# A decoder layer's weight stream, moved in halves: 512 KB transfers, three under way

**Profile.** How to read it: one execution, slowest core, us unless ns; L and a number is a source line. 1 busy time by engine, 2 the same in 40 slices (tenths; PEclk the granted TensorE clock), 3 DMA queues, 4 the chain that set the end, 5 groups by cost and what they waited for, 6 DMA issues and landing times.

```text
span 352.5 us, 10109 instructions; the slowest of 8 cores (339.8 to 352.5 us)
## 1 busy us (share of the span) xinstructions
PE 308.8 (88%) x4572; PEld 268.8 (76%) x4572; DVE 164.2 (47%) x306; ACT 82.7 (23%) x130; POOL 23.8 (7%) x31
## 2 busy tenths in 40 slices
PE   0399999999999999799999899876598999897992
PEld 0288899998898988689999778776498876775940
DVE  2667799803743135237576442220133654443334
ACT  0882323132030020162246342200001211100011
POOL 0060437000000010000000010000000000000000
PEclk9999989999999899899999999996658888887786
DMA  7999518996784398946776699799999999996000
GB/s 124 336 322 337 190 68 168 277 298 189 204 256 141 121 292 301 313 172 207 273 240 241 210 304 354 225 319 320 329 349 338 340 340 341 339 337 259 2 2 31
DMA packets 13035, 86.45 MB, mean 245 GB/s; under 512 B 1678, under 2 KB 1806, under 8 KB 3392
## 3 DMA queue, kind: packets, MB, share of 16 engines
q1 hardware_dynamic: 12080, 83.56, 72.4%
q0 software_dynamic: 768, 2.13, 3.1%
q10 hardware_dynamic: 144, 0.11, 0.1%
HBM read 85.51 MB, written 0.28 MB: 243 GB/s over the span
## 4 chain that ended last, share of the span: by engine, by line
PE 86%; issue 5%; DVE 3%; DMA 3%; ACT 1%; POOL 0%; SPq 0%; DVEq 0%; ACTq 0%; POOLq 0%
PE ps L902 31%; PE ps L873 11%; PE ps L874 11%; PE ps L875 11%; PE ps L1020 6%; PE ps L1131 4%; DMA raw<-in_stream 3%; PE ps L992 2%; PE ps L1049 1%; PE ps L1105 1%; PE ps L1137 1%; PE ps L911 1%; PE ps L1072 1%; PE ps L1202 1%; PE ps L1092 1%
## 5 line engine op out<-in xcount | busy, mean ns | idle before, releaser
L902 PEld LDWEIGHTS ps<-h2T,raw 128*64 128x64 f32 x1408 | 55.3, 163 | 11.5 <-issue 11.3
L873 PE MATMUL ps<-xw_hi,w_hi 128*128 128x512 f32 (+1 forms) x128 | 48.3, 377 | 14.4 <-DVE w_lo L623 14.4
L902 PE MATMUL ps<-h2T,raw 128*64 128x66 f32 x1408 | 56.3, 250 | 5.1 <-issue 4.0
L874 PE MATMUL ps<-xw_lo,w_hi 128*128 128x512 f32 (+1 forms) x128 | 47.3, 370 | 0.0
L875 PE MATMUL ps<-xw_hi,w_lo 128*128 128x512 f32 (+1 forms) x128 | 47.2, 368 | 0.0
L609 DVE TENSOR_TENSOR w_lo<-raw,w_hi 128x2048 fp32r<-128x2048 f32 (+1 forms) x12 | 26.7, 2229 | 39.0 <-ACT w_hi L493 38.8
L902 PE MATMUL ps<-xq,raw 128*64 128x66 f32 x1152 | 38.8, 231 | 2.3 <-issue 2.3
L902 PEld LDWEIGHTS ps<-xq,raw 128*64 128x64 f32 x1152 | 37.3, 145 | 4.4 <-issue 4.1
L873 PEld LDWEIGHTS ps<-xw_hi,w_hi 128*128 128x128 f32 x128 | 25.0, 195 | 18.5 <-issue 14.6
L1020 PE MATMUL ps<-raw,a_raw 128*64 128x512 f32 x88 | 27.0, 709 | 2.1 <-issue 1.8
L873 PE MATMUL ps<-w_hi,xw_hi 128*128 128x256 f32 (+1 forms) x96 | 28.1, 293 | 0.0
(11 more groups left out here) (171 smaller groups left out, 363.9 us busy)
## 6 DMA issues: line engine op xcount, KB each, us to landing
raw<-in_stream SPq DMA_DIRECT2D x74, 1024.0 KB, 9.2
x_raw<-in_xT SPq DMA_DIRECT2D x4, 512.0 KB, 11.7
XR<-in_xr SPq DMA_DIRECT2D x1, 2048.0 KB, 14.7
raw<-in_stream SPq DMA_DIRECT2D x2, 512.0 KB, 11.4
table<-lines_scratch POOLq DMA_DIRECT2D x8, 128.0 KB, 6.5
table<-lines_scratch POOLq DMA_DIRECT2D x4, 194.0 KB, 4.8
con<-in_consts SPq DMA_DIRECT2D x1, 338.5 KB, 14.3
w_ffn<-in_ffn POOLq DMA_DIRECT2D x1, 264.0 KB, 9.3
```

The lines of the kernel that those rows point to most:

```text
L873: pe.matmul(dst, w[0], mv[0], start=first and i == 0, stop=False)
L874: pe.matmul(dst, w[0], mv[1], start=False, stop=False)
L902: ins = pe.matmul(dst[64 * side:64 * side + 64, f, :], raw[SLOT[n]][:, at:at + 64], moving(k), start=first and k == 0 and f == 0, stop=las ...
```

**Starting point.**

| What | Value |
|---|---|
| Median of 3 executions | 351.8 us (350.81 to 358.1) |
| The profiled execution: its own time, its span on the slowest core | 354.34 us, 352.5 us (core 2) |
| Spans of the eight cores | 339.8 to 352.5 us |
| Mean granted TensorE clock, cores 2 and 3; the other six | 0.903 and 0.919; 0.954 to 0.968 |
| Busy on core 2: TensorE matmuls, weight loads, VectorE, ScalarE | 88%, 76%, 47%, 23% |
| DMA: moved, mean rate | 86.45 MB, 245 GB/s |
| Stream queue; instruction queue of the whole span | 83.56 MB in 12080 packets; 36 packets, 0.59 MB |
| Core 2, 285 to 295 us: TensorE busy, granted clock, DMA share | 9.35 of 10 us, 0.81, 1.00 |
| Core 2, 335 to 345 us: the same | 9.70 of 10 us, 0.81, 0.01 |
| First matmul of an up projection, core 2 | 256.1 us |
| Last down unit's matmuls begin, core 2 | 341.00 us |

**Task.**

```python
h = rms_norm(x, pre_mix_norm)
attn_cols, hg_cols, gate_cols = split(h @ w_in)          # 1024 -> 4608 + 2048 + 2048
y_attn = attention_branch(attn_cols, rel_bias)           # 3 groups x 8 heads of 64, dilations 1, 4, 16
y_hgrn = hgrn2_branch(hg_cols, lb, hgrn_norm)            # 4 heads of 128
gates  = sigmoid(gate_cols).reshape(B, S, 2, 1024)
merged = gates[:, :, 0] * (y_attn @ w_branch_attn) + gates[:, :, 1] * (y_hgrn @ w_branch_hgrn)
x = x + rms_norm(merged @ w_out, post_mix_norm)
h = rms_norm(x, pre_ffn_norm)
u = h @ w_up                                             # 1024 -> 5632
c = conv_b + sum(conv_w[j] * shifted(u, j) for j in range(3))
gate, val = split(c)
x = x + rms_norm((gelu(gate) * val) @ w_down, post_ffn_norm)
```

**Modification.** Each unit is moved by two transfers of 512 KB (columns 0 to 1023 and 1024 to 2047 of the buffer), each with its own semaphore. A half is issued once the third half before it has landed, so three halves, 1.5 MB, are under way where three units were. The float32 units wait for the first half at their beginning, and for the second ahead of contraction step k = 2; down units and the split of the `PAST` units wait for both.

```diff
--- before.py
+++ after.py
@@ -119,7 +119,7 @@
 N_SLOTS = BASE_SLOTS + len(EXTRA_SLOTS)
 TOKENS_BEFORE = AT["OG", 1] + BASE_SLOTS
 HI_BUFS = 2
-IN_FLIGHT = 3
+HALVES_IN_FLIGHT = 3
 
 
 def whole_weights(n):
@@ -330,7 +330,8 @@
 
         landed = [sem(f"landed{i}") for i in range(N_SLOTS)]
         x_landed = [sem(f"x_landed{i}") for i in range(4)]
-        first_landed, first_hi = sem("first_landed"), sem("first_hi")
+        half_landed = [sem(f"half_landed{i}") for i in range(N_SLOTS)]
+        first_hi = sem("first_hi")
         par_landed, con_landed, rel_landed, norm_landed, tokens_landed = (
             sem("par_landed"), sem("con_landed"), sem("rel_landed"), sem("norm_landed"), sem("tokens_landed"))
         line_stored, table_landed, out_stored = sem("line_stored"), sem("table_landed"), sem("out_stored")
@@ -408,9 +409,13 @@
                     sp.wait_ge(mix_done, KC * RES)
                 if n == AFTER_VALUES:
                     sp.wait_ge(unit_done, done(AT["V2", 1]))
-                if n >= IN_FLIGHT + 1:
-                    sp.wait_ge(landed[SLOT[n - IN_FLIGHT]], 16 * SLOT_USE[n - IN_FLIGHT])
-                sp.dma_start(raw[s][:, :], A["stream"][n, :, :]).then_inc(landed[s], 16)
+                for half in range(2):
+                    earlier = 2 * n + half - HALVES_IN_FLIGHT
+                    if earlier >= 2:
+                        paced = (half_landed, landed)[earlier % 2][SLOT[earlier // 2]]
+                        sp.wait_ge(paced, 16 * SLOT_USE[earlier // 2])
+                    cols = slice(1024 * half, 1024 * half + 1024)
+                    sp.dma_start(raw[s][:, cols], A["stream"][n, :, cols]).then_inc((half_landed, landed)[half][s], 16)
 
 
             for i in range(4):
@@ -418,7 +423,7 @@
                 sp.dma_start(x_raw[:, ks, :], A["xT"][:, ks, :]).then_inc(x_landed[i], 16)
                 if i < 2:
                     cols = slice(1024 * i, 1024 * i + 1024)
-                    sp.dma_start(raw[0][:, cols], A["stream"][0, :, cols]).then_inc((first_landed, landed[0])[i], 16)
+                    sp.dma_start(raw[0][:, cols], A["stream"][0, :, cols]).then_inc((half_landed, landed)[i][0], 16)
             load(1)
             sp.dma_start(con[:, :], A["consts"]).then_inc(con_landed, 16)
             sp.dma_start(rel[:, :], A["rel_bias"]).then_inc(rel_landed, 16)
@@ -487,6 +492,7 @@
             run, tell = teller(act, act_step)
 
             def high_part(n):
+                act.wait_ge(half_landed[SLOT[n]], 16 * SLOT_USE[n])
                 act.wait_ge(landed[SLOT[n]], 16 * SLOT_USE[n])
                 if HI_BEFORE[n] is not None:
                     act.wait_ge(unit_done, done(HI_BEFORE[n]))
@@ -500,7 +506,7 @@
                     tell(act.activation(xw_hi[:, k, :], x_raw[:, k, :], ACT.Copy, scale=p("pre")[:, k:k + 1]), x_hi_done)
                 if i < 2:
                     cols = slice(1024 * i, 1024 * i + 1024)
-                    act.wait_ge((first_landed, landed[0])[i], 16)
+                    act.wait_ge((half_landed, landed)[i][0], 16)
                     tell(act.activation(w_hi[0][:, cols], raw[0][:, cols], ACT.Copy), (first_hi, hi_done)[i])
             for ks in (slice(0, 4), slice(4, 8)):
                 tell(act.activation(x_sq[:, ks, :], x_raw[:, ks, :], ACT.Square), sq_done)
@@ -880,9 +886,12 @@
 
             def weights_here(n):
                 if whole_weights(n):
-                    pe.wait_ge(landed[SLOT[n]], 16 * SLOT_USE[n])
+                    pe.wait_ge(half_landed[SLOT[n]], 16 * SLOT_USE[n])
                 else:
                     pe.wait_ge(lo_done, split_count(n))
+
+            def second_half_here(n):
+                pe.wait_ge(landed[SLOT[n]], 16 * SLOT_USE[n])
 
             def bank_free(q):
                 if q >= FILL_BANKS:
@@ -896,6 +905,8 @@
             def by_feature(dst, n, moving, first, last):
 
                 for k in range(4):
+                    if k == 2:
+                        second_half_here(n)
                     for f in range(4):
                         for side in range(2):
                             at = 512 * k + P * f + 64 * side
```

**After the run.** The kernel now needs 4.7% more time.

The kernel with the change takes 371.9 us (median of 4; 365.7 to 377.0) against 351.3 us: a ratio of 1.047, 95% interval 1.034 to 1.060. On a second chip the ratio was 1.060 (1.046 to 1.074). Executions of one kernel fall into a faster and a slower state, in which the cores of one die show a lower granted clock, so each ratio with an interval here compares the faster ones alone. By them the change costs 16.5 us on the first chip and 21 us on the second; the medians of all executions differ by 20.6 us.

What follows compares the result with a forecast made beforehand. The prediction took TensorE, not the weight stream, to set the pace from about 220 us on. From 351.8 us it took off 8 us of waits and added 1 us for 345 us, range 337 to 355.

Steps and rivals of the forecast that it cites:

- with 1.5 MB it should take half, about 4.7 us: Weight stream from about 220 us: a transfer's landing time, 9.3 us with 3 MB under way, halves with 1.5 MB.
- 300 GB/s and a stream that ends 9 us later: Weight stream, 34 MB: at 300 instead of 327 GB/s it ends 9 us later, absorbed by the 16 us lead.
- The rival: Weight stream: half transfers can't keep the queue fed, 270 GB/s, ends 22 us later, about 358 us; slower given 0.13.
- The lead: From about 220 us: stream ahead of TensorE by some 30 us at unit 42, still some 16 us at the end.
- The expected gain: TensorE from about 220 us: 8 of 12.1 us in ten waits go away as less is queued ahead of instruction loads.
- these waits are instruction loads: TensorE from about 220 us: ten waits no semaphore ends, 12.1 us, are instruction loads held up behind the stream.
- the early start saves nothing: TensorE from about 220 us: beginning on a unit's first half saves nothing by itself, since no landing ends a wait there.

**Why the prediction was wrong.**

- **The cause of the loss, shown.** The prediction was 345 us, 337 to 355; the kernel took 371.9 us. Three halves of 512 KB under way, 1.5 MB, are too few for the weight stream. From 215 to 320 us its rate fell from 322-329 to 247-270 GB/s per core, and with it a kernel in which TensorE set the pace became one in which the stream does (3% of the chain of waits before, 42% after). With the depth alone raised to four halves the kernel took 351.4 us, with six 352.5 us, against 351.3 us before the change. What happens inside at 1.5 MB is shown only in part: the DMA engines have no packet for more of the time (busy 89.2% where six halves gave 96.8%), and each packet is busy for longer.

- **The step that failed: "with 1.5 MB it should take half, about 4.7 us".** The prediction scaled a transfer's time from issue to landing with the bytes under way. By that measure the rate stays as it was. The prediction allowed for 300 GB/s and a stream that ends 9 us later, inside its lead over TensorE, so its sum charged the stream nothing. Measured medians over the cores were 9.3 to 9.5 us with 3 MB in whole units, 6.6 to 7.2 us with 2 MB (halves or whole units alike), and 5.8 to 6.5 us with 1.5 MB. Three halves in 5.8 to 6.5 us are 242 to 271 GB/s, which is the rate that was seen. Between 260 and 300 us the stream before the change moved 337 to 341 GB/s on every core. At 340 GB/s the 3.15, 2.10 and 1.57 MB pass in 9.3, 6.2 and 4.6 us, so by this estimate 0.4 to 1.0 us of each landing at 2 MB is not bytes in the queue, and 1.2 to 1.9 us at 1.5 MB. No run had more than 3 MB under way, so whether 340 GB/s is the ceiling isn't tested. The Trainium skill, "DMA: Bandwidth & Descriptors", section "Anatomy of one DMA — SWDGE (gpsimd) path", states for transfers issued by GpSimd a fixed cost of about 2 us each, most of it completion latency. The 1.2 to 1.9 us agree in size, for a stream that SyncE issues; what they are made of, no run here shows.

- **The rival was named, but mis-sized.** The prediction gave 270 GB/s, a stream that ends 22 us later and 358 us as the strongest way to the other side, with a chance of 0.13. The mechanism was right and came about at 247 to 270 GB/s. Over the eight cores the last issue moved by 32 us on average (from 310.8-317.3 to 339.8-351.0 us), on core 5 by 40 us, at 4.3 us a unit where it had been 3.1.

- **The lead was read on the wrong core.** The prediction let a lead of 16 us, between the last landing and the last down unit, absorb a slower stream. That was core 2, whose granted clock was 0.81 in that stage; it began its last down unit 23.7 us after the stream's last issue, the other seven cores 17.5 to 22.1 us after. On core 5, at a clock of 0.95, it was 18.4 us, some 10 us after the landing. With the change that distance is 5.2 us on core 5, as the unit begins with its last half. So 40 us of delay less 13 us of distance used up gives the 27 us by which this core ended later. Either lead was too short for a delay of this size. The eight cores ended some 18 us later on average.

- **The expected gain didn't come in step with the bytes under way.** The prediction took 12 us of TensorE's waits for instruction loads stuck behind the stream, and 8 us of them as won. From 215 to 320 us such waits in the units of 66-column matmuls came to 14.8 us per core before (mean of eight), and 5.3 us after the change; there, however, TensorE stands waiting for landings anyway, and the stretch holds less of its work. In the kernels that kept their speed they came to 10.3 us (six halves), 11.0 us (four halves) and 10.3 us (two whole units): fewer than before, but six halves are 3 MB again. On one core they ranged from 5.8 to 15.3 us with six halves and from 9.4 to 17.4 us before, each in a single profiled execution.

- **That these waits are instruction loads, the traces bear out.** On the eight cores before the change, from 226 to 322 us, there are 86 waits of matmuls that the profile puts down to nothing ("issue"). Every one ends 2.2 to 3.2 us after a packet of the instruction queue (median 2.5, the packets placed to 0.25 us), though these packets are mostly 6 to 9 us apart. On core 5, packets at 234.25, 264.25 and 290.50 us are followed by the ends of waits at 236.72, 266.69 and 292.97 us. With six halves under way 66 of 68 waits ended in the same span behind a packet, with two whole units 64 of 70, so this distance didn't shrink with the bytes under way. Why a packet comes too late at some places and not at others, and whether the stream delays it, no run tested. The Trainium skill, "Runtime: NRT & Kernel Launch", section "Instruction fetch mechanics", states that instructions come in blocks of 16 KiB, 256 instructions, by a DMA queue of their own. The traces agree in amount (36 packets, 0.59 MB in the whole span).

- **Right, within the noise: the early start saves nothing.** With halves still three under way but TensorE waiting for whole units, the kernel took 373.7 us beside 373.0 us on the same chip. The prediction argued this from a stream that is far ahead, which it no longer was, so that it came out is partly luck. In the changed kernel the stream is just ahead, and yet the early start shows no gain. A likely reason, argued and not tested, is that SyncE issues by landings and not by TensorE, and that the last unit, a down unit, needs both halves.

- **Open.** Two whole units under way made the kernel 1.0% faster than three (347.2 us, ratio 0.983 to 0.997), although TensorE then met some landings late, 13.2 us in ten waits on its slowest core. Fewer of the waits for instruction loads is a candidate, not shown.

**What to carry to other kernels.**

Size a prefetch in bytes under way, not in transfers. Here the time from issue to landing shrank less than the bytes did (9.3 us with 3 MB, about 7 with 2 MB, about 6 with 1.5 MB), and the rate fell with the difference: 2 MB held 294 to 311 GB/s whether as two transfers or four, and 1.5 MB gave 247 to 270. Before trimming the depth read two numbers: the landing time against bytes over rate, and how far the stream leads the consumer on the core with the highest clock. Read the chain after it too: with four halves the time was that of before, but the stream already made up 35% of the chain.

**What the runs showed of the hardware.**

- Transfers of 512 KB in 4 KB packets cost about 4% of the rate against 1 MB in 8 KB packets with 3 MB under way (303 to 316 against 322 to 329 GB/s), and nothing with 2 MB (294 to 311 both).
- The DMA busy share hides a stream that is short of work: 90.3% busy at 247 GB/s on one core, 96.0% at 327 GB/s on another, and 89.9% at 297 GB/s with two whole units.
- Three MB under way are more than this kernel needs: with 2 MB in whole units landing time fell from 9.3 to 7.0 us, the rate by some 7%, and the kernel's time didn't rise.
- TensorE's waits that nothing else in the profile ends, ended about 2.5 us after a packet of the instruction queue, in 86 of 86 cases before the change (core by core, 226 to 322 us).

--

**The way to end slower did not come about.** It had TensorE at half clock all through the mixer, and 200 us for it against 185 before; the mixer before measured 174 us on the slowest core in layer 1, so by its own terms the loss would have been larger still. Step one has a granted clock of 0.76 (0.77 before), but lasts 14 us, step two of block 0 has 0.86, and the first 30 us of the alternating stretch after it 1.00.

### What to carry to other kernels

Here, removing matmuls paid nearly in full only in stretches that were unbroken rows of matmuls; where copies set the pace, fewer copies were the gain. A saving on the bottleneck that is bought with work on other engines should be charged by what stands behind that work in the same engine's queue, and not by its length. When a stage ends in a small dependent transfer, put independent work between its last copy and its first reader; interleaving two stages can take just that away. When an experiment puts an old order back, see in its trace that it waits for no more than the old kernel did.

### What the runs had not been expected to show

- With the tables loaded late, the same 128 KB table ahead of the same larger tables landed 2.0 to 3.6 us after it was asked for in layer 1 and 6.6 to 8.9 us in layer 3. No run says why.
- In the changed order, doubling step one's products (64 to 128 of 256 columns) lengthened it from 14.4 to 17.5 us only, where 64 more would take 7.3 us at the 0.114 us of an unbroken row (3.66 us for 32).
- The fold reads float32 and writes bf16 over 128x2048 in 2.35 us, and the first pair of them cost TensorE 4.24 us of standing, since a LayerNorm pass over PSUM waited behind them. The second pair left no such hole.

- **EXERCISE DESCRIPTION**
Where the string "POOLq" occurs in the data, return the whole line.

- **RESPONSE**
PE 86%; issue 5%; DVE 3%; DMA 3%; ACT 1%; POOL 0%; SPq 0%; DVEq 0%; ACTq 0%; POOLq 0%
table<-lines_scratch POOLq DMA_DIRECT2D x8, 128.0 KB, 6.5
table<-lines_scratch POOLq DMA_DIRECT2D x4, 194.0 KB, 4.8
w_ffn<-in_ffn POOLq DMA_DIRECT2D x1, 264.0 KB, 9.3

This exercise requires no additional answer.